Activity:
Search the entries for the word "normed". Copy each line in which it is found.
*** Opening Dataset records ***
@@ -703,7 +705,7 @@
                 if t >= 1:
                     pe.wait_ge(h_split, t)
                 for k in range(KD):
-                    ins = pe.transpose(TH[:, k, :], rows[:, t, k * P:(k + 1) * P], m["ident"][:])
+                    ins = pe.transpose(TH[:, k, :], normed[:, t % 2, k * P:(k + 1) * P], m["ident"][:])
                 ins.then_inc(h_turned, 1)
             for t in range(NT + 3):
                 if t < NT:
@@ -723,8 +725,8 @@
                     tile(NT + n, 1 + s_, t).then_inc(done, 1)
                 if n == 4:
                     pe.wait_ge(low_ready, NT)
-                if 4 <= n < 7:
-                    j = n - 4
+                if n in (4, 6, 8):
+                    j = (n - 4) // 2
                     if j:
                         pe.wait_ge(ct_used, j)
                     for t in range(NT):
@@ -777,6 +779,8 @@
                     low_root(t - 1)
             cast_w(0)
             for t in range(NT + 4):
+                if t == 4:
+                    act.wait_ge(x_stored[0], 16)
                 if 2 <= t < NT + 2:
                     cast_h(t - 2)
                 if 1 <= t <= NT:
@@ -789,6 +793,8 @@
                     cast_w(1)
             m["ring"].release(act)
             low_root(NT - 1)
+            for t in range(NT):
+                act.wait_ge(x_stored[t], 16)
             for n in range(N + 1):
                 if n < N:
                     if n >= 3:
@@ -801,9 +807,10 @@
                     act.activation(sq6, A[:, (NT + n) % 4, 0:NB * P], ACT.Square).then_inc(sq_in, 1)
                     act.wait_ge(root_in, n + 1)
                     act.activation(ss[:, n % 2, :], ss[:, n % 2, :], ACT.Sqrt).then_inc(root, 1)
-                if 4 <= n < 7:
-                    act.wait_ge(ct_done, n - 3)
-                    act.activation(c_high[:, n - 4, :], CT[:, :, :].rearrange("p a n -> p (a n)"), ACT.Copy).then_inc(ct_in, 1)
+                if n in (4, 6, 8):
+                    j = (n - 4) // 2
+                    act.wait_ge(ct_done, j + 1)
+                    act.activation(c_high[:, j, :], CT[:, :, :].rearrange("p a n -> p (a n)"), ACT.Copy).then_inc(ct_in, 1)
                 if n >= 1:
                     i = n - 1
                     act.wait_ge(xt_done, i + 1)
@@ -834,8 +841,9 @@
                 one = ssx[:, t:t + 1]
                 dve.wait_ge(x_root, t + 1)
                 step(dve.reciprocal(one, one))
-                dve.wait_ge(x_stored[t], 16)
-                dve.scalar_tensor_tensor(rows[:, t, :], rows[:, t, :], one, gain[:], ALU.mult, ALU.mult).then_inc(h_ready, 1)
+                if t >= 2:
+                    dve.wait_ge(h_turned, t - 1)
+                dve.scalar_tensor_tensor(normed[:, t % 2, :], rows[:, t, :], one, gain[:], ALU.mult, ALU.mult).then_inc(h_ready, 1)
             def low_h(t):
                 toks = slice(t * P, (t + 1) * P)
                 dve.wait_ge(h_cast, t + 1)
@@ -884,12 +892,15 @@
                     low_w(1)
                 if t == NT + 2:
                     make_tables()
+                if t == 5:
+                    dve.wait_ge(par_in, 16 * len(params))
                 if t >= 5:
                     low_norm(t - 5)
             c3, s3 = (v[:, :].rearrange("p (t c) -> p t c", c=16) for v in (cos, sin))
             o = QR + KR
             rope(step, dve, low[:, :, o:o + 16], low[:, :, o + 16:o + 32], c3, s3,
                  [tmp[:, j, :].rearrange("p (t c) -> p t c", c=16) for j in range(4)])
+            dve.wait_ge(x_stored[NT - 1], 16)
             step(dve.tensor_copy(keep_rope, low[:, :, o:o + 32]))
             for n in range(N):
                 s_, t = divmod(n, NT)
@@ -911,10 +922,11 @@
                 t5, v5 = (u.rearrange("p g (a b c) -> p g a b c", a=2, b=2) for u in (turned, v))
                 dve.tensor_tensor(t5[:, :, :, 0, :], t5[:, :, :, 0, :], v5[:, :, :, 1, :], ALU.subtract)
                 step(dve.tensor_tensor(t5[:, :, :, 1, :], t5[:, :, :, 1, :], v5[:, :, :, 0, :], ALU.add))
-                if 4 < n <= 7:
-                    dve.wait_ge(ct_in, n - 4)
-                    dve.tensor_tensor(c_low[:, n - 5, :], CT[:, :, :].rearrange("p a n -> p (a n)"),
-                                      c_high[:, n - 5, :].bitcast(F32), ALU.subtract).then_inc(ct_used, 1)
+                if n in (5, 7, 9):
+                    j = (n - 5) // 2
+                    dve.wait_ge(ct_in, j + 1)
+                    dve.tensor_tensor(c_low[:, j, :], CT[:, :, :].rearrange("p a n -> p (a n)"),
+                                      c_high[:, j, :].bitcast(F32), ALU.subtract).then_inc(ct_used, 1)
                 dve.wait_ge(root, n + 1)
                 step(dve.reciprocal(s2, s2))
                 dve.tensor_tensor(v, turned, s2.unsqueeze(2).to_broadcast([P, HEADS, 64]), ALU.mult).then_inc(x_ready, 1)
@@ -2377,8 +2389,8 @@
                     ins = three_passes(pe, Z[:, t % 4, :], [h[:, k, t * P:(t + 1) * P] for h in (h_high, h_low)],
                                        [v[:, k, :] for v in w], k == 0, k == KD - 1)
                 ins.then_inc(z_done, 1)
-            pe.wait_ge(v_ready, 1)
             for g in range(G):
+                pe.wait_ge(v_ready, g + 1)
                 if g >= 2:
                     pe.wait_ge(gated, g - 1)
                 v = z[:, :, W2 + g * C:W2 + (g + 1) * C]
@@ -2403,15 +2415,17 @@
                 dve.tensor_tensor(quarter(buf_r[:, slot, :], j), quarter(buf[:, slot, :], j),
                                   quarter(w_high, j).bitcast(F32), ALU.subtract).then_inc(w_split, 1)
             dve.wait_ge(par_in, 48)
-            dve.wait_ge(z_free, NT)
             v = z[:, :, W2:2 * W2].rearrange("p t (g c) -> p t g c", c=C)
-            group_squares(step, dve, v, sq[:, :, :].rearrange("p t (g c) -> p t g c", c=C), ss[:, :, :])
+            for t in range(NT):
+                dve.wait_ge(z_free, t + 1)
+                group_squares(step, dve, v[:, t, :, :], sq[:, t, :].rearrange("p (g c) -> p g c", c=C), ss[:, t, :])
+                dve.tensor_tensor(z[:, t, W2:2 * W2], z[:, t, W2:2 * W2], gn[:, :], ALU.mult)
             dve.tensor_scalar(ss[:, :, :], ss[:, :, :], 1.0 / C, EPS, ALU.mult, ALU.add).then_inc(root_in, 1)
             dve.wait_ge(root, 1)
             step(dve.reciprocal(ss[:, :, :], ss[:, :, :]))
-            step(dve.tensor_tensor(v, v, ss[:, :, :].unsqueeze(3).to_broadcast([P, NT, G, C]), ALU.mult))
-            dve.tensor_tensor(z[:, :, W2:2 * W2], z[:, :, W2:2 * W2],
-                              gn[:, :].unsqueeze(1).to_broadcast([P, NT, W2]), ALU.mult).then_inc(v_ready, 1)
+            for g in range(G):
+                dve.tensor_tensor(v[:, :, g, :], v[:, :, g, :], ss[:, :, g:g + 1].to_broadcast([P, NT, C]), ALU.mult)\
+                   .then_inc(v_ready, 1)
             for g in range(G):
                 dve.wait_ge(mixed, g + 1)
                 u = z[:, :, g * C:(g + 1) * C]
*** Closing Dataset records ***
Answer:
+                    ins = pe.transpose(TH[:, k, :], normed[:, t % 2, k * P:(k + 1) * P], m["ident"][:])
+                dve.scalar_tensor_tensor(normed[:, t % 2, :], rows[:, t, :], one, gain[:], ALU.mult, ALU.mult).then_inc(h_ready, 1)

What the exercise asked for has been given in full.